(Input records)

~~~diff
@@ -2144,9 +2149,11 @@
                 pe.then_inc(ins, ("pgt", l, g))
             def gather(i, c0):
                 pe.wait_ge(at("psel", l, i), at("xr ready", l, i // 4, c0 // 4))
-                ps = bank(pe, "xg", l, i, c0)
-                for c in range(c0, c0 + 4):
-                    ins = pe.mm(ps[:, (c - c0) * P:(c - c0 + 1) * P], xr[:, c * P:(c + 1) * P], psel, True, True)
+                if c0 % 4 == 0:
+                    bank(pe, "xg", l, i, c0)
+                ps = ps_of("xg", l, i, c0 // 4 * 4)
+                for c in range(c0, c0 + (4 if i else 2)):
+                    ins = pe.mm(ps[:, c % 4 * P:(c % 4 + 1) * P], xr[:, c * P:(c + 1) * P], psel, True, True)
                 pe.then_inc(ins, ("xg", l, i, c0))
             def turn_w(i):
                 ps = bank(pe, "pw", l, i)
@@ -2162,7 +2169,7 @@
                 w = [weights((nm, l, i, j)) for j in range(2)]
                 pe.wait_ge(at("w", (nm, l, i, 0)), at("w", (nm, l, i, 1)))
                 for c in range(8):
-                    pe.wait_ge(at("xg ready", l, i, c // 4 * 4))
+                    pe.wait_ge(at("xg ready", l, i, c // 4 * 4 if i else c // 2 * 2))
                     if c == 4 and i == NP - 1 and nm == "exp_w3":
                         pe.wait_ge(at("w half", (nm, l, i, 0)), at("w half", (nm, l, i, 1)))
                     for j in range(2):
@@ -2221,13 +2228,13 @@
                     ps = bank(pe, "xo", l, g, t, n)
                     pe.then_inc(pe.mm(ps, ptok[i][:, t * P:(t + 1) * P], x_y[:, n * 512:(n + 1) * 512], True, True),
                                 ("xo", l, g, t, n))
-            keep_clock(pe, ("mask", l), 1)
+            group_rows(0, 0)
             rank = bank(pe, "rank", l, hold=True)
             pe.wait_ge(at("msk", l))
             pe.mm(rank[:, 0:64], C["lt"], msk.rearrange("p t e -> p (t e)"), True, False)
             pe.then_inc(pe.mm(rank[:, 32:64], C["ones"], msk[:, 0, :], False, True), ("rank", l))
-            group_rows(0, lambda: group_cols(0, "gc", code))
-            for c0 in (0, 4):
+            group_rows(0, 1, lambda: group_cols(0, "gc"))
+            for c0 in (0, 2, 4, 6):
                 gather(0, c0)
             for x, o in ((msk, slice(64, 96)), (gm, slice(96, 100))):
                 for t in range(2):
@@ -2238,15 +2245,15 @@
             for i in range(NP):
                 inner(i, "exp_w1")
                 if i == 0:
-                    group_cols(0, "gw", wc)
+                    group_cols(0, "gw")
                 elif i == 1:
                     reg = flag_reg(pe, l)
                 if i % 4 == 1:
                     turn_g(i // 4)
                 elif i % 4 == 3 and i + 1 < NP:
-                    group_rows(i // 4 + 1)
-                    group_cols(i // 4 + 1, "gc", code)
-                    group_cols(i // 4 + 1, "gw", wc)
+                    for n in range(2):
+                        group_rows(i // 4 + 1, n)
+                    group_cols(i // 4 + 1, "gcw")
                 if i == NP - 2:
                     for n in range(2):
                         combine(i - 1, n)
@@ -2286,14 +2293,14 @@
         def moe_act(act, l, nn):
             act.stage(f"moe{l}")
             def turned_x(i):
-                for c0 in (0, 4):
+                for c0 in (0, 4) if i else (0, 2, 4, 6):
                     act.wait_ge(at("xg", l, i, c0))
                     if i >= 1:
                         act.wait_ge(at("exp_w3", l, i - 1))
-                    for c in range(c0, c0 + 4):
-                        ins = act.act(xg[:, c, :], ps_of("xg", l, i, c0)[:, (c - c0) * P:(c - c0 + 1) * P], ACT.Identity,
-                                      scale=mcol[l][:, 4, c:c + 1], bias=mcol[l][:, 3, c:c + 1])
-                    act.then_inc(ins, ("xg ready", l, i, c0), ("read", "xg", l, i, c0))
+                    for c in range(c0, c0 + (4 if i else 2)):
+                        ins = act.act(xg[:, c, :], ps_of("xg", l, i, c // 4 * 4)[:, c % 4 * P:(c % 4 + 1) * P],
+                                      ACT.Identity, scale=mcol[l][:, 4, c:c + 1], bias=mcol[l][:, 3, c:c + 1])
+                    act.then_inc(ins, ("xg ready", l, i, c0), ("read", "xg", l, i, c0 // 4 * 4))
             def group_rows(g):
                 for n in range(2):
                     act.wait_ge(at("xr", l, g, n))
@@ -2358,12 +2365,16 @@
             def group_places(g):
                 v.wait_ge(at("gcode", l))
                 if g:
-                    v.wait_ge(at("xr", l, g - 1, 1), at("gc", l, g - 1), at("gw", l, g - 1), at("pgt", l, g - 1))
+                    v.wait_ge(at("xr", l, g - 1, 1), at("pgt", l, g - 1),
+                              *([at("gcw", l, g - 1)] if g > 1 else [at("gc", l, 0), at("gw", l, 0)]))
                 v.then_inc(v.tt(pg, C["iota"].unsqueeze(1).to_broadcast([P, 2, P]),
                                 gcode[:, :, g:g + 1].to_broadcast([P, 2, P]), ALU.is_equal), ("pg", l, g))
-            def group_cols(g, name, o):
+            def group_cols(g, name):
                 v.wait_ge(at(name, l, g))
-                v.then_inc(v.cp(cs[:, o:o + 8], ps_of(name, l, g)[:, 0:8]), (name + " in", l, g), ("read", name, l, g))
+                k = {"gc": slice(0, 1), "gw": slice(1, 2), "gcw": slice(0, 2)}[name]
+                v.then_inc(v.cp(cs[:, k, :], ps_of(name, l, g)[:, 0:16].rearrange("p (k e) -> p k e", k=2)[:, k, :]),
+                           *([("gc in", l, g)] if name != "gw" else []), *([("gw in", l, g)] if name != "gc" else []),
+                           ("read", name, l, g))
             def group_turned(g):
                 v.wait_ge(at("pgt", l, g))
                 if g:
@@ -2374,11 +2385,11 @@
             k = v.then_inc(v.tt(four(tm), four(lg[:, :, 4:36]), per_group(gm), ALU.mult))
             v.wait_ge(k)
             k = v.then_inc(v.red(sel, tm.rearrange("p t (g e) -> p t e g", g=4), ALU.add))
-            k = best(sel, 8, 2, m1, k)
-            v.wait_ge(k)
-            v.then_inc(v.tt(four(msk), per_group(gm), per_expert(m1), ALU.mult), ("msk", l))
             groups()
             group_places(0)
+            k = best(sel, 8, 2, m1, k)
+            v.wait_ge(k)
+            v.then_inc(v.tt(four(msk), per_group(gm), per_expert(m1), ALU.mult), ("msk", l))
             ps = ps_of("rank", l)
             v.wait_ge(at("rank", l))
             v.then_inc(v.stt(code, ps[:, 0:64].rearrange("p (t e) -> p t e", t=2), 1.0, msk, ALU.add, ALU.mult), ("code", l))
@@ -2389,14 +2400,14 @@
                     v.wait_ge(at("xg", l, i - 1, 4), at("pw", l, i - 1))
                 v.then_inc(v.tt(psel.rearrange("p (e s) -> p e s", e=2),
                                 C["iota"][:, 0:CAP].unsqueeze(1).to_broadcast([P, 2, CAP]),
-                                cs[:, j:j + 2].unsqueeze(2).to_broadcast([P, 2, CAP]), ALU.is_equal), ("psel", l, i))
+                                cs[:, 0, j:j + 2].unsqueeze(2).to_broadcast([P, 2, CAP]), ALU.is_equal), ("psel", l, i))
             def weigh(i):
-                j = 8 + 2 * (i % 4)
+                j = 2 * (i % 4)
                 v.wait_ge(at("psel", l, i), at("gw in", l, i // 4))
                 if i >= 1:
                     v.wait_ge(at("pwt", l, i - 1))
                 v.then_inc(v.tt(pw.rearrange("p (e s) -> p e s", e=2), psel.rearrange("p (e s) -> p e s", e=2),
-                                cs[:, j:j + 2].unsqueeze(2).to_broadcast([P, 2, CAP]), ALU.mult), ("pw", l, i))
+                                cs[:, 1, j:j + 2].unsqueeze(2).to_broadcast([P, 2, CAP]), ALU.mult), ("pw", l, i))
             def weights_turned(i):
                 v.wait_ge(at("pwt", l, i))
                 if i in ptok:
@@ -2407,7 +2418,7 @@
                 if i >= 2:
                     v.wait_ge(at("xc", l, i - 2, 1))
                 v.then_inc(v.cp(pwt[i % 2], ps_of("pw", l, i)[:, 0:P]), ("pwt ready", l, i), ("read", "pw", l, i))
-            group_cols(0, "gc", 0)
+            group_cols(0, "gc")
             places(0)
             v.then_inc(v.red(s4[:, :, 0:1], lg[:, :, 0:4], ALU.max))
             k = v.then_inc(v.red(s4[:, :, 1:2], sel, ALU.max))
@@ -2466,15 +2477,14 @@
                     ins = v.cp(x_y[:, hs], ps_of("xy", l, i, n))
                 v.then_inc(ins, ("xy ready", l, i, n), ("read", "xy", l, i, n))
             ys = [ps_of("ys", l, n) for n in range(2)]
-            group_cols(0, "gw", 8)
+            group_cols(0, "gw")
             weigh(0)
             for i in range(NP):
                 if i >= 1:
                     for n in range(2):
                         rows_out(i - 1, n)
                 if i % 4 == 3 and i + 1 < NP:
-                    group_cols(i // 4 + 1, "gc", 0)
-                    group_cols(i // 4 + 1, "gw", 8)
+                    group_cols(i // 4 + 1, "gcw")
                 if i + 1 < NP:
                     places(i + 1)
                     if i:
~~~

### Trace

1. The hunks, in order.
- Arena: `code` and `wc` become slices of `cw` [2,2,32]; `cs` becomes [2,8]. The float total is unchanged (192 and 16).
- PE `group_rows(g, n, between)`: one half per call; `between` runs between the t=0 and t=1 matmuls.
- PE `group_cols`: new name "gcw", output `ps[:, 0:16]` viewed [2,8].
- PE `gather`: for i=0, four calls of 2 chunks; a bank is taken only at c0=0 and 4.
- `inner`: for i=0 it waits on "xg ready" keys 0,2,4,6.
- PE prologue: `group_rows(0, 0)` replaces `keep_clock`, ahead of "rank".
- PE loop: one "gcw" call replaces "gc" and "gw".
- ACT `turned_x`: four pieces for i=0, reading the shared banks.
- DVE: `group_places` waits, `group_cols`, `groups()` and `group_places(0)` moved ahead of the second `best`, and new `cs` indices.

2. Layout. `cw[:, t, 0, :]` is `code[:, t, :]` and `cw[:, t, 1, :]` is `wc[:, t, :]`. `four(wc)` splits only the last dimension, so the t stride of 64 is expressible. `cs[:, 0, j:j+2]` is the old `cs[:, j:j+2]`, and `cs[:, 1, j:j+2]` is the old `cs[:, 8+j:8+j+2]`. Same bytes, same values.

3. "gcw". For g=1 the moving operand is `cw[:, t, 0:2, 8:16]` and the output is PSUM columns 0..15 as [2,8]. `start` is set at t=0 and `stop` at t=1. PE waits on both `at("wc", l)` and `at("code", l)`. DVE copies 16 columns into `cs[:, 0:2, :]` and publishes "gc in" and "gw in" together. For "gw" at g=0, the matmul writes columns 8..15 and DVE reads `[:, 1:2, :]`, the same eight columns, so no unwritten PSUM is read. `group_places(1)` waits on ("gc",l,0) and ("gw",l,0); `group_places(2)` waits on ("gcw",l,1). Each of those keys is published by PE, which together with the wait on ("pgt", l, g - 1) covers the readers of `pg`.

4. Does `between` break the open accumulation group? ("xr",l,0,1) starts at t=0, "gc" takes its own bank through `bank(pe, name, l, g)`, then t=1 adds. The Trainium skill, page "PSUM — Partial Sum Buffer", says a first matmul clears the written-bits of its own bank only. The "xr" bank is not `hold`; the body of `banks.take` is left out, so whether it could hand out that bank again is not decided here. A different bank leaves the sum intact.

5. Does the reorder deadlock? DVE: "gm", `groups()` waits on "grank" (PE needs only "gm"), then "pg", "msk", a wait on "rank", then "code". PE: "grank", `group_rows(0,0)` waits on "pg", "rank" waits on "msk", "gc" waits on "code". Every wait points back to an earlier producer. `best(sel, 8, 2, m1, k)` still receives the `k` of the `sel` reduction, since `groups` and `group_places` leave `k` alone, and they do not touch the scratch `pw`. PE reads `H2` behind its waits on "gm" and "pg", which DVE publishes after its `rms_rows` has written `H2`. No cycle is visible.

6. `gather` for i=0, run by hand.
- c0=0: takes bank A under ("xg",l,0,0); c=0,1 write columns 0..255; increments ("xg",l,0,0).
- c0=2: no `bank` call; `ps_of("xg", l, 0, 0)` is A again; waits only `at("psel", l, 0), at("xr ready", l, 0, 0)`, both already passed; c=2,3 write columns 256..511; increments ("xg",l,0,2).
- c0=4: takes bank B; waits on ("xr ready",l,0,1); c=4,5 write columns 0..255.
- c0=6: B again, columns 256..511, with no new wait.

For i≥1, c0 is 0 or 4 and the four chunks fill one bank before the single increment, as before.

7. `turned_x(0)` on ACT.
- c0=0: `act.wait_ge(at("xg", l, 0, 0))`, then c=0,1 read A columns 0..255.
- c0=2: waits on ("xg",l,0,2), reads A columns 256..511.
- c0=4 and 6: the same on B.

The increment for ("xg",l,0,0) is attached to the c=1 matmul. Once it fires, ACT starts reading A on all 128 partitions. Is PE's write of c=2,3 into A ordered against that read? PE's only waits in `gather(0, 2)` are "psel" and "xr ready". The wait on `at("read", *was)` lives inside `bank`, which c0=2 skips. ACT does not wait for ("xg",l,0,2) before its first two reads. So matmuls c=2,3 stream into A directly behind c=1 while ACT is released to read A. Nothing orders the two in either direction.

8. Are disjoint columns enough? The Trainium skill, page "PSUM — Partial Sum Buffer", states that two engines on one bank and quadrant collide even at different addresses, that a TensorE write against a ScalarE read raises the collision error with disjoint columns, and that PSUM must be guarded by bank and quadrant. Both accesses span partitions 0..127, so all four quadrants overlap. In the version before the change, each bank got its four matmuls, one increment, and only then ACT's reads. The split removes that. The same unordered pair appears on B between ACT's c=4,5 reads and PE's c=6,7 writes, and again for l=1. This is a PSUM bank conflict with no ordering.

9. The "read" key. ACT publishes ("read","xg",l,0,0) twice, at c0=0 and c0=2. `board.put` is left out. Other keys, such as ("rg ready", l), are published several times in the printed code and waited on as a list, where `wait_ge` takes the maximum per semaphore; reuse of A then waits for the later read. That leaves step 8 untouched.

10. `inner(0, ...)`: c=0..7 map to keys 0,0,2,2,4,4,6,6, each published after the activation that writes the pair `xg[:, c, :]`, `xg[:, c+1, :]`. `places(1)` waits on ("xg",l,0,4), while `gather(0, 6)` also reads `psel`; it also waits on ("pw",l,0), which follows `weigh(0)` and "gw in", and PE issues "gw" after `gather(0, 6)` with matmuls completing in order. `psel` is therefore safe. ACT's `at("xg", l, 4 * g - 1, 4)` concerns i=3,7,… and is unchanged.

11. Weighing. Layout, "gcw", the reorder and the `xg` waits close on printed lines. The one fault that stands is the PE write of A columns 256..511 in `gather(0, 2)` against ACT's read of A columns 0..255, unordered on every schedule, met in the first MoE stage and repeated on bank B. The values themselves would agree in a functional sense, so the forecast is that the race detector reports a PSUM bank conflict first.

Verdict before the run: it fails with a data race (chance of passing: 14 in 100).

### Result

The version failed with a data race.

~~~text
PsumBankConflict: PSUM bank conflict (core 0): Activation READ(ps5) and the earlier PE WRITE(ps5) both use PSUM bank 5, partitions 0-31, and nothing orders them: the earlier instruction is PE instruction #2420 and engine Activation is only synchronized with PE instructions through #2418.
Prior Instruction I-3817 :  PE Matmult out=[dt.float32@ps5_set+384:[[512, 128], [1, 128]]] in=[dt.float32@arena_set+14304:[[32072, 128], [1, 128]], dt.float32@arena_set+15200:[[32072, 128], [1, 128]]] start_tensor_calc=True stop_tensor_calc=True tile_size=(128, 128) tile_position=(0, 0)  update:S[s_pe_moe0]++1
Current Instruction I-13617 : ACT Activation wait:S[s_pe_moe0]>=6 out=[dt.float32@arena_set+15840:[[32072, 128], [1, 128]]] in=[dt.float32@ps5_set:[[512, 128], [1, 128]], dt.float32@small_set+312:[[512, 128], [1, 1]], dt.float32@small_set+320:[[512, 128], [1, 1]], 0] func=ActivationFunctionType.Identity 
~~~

(End Input records)

§ What the exercise asks:
Your answer should consist only of the lines from the one with "The version failed with a data race." through the last line of the entries above, retyped exactly.

§ Exercise result:
The version failed with a data race.

~~~text
PsumBankConflict: PSUM bank conflict (core 0): Activation READ(ps5) and the earlier PE WRITE(ps5) both use PSUM bank 5, partitions 0-31, and nothing orders them: the earlier instruction is PE instruction #2420 and engine Activation is only synchronized with PE instructions through #2418.
Prior Instruction I-3817 :  PE Matmult out=[dt.float32@ps5_set+384:[[512, 128], [1, 128]]] in=[dt.float32@arena_set+14304:[[32072, 128], [1, 128]], dt.float32@arena_set+15200:[[32072, 128], [1, 128]]] start_tensor_calc=True stop_tensor_calc=True tile_size=(128, 128) tile_position=(0, 0)  update:S[s_pe_moe0]++1
Current Instruction I-13617 : ACT Activation wait:S[s_pe_moe0]>=6 out=[dt.float32@arena_set+15840:[[32072, 128], [1, 128]]] in=[dt.float32@ps5_set:[[512, 128], [1, 128]], dt.float32@small_set+312:[[512, 128], [1, 1]], dt.float32@small_set+320:[[512, 128], [1, 1]], 0] func=ActivationFunctionType.Identity 
~~~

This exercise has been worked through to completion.